BEGIN Input records

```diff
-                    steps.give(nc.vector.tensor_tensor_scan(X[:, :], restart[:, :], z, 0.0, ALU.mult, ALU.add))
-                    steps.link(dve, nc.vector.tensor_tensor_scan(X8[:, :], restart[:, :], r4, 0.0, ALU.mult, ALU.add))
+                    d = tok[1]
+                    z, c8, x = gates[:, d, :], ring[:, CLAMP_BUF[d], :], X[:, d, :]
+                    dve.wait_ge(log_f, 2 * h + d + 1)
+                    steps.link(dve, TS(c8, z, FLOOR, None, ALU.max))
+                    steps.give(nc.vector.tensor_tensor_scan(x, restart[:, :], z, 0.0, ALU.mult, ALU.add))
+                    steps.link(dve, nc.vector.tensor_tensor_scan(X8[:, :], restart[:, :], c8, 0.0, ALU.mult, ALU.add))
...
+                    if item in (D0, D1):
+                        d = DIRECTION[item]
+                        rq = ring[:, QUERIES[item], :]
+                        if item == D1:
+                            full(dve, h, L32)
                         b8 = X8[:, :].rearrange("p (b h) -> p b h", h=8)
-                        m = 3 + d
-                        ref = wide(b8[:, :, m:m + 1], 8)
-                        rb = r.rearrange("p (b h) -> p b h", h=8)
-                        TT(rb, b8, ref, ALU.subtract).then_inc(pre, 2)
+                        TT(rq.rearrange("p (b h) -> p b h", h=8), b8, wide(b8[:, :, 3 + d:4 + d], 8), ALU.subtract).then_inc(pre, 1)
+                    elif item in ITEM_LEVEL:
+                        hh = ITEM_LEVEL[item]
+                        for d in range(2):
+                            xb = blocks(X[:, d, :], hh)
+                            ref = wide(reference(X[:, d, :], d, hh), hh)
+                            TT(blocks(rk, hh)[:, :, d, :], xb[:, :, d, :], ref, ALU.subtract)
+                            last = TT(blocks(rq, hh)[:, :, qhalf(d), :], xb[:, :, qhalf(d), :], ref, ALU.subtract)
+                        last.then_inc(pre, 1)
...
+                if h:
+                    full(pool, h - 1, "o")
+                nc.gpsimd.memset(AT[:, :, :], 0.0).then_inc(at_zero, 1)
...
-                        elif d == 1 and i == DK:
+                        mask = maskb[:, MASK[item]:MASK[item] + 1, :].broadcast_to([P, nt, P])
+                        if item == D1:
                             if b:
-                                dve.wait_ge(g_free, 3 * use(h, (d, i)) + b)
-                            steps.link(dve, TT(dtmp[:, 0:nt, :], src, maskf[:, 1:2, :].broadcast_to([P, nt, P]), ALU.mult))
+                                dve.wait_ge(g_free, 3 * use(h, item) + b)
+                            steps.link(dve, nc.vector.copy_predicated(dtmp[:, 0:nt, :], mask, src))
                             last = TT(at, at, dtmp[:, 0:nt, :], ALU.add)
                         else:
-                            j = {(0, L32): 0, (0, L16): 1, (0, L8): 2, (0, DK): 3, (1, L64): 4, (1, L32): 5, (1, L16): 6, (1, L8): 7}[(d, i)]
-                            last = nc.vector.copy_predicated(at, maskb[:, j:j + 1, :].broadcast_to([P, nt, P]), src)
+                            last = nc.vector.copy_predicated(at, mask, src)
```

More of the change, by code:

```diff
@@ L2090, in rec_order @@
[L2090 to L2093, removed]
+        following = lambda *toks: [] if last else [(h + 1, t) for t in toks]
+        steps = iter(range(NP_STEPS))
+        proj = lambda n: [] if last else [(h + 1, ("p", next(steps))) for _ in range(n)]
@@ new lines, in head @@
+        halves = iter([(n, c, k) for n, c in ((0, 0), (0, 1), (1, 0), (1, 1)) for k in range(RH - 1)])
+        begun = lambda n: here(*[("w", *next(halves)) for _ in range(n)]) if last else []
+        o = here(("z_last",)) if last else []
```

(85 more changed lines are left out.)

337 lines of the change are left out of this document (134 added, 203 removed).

END Input records

• **How to complete this task**
Go through the data above and copy each line in which "removed" appears.

• **Worked solution**
[L2090 to L2093, removed]
337 lines of the change are left out of this document (134 added, 203 removed).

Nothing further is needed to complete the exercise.